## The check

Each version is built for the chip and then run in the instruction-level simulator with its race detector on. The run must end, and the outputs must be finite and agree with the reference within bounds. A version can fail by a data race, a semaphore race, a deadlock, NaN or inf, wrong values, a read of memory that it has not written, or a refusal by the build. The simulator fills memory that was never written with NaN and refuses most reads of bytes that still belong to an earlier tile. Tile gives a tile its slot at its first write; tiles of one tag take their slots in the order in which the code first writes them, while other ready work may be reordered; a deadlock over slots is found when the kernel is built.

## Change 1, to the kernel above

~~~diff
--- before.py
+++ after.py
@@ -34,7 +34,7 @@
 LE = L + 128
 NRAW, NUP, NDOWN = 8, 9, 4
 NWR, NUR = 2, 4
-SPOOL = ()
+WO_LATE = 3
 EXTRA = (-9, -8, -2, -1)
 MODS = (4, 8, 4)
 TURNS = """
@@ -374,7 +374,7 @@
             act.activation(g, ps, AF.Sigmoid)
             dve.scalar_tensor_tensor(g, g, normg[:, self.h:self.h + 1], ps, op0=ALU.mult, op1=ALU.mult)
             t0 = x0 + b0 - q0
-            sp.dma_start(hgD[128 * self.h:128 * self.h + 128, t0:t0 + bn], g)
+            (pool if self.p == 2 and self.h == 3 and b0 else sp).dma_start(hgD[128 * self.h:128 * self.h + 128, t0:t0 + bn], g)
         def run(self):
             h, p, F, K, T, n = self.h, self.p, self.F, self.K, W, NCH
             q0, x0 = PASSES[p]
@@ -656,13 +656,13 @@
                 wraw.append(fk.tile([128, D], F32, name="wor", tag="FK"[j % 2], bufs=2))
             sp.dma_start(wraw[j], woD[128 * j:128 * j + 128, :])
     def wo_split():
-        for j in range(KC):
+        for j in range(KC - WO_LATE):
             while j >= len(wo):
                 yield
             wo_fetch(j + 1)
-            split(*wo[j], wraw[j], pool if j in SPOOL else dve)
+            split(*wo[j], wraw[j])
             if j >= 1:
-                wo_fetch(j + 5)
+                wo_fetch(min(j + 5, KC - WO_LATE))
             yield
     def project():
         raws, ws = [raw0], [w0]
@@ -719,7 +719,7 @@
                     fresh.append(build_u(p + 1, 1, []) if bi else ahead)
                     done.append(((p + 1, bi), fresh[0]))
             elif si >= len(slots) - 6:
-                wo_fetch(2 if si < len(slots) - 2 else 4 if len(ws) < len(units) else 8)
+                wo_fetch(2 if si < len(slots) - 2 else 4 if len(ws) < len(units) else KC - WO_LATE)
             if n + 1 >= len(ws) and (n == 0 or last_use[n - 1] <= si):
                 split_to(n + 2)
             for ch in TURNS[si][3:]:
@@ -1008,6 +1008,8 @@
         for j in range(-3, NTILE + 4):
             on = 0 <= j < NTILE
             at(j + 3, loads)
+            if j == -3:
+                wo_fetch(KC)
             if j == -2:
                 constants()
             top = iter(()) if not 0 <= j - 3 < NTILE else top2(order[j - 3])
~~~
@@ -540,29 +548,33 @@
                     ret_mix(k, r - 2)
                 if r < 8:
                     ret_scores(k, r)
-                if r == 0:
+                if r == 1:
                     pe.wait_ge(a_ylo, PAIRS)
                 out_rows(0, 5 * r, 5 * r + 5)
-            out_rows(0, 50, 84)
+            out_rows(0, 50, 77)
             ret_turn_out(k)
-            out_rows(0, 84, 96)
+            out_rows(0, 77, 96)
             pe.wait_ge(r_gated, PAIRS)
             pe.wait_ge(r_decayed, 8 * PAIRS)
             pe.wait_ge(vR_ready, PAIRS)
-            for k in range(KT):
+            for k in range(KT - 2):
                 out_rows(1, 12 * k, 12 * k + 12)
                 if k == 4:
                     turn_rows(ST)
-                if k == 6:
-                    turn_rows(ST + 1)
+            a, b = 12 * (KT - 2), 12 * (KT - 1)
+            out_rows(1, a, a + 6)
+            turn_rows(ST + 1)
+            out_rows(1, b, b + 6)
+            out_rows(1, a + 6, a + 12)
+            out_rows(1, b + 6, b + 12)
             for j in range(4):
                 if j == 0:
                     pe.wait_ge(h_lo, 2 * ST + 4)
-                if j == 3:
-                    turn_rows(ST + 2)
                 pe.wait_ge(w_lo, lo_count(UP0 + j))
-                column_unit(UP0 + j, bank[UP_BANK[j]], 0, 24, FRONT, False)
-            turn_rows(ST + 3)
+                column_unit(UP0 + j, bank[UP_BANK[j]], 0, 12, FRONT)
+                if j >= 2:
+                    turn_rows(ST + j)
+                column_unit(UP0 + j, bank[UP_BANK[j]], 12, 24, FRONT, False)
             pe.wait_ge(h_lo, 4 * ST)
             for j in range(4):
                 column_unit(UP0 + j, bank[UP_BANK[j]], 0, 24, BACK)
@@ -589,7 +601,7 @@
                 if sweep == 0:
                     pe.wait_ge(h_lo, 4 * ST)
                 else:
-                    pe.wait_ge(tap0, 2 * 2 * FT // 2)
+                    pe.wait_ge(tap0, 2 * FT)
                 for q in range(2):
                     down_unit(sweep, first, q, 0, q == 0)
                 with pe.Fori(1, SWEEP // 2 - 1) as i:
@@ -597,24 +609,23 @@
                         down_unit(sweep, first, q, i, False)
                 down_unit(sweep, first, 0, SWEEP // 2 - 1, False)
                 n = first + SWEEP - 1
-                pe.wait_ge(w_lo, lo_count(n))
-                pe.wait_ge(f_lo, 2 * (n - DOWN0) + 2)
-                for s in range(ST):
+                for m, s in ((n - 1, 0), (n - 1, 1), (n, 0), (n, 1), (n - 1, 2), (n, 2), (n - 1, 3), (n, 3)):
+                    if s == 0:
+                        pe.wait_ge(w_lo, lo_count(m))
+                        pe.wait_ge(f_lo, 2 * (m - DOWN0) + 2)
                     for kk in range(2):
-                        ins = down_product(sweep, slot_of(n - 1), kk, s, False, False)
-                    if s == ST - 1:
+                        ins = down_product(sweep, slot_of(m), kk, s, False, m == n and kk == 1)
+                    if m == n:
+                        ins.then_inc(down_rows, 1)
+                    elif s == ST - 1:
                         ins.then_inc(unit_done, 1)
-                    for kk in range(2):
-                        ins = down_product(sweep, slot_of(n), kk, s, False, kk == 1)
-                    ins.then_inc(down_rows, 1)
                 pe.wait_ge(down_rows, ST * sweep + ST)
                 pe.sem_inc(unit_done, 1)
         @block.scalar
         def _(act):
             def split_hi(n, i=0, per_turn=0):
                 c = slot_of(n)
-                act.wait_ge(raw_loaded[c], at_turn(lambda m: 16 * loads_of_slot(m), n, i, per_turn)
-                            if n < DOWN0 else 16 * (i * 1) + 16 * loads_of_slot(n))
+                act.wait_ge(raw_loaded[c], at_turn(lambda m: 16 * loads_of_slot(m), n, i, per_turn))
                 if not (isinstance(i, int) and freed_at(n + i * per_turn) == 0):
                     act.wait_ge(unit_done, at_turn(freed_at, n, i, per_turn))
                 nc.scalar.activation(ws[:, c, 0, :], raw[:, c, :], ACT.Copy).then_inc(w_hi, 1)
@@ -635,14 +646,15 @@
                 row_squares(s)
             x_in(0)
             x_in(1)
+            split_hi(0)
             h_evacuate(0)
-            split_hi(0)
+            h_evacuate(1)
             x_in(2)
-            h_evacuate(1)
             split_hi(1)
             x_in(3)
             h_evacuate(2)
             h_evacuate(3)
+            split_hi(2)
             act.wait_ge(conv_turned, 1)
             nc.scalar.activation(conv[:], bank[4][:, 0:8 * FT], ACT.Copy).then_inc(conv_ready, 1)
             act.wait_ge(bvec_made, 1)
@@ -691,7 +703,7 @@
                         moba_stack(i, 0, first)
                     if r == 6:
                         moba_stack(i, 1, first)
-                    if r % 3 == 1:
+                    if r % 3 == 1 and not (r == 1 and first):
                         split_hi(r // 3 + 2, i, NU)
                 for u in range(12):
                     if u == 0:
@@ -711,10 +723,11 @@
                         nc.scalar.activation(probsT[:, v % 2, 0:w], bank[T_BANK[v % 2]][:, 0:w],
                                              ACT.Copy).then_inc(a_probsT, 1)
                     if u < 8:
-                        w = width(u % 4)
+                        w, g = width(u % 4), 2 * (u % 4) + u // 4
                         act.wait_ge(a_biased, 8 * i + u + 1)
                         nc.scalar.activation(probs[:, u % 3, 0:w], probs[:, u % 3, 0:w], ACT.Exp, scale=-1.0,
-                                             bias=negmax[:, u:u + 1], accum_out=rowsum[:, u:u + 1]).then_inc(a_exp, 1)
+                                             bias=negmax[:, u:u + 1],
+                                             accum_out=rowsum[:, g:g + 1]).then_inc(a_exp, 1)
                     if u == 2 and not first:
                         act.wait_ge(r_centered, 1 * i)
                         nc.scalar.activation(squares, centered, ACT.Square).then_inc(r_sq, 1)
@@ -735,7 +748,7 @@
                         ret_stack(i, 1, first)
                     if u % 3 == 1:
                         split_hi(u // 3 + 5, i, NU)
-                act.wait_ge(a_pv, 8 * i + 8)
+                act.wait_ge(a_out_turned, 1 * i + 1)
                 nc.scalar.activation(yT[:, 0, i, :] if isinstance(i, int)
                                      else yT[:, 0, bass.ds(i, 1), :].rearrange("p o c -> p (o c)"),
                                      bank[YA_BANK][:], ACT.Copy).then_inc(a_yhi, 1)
====
• Brief: If a line in the material contains the word "False", copy that line.

• Exercise answer:
-                column_unit(UP0 + j, bank[UP_BANK[j]], 0, 24, FRONT, False)
+                column_unit(UP0 + j, bank[UP_BANK[j]], 12, 24, FRONT, False)
                         down_unit(sweep, first, q, i, False)
                 down_unit(sweep, first, 0, SWEEP // 2 - 1, False)
-                        ins = down_product(sweep, slot_of(n - 1), kk, s, False, False)
+                        ins = down_product(sweep, slot_of(m), kk, s, False, m == n and kk == 1)
-                        ins = down_product(sweep, slot_of(n), kk, s, False, kk == 1)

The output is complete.